(Stored records)
=== Section Start ===

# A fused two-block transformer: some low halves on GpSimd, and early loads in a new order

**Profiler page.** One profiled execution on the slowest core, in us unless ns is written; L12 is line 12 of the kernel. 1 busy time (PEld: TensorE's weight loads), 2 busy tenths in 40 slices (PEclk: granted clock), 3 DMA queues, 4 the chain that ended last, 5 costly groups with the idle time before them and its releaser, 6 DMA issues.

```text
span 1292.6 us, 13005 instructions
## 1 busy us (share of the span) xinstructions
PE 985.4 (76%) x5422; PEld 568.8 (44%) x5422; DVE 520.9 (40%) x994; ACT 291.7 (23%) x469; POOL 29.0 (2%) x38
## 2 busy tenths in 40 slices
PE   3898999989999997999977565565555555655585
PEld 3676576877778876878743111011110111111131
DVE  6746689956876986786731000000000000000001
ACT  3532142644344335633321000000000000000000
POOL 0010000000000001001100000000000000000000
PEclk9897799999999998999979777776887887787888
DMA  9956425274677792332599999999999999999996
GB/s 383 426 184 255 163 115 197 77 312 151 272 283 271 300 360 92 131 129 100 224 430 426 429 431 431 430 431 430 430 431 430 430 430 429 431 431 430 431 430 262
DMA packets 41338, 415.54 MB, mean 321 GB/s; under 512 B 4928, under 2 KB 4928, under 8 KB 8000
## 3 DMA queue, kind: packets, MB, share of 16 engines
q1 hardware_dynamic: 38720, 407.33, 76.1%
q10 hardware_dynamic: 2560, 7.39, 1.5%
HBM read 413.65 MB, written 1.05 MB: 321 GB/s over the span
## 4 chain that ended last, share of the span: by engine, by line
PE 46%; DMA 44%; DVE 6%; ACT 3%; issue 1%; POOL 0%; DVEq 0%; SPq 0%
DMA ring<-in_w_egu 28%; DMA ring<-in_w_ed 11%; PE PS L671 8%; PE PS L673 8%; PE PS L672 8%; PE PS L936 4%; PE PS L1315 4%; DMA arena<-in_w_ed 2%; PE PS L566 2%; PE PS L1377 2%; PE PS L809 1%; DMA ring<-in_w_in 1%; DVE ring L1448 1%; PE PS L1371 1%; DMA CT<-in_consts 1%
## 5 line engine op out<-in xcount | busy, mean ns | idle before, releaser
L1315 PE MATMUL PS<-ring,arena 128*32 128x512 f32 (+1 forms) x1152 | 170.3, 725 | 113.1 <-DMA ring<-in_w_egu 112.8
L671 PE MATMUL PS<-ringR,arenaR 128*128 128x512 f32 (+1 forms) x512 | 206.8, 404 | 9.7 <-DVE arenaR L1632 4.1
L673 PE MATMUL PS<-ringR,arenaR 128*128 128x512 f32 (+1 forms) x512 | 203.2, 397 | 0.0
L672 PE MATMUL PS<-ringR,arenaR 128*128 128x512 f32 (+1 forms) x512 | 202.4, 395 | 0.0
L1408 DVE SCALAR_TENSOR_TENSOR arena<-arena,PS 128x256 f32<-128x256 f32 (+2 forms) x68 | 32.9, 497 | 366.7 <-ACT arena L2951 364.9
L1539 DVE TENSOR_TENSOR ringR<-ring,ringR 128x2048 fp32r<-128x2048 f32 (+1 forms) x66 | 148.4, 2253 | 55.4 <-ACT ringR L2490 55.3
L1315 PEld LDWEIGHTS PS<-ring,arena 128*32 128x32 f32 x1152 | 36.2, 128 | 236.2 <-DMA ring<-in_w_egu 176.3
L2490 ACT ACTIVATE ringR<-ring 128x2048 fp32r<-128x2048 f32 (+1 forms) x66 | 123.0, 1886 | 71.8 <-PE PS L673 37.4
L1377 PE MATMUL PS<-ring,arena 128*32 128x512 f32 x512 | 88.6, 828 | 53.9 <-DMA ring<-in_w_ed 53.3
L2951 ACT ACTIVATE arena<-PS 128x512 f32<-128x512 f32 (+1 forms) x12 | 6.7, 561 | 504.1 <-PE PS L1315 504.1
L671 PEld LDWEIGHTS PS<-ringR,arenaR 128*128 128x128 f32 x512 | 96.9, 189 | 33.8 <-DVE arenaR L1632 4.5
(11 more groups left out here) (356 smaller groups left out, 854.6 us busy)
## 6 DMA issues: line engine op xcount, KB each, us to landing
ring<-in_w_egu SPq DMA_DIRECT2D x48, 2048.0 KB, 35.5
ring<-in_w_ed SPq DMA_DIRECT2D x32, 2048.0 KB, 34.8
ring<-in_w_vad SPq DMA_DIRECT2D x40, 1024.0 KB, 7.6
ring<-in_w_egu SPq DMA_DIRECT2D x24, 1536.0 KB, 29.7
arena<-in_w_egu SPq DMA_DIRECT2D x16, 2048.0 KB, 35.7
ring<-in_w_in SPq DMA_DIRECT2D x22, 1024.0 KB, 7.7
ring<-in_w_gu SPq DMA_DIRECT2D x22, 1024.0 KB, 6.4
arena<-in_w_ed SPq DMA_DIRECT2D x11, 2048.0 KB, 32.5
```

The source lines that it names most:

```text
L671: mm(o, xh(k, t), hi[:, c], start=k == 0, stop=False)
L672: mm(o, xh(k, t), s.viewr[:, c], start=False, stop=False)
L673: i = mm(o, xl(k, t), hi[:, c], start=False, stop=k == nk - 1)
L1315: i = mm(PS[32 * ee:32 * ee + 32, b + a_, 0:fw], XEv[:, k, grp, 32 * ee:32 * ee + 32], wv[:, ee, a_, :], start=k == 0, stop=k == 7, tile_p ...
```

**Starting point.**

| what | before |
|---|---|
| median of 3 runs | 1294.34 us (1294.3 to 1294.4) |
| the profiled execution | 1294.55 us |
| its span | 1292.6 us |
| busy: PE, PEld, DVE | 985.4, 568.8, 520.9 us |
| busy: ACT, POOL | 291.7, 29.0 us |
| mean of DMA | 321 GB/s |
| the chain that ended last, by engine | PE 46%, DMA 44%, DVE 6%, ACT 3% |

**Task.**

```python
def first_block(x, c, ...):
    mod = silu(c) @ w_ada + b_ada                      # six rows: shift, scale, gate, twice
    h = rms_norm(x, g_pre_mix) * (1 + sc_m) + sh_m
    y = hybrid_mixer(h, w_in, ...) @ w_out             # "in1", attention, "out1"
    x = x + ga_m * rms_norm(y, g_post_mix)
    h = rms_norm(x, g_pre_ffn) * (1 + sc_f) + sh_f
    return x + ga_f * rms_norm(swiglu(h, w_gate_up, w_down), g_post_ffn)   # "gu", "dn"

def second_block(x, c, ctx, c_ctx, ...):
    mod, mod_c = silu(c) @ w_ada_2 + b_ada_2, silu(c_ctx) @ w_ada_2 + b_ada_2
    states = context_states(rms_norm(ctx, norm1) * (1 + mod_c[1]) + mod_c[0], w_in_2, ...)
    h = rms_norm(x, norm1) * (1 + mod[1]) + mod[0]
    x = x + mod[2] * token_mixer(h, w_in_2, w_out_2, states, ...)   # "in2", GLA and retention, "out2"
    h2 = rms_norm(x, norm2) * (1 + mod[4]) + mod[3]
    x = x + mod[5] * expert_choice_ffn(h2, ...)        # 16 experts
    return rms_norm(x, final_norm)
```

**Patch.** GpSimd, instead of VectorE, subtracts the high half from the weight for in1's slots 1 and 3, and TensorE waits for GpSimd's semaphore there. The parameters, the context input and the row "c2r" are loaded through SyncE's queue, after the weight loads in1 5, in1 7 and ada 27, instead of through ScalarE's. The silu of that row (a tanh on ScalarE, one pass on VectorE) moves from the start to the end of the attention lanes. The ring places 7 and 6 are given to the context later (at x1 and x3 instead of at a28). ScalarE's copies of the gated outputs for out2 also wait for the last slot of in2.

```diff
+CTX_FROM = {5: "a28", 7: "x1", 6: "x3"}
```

=== Section End ===

REQUIRED WORK: Please show every line above that includes the word "return".

RESPONSE TO THIS TASK:
    return x + ga_f * rms_norm(swiglu(h, w_gate_up, w_down), g_post_ffn)   # "gu", "dn"
    return rms_norm(x, final_norm)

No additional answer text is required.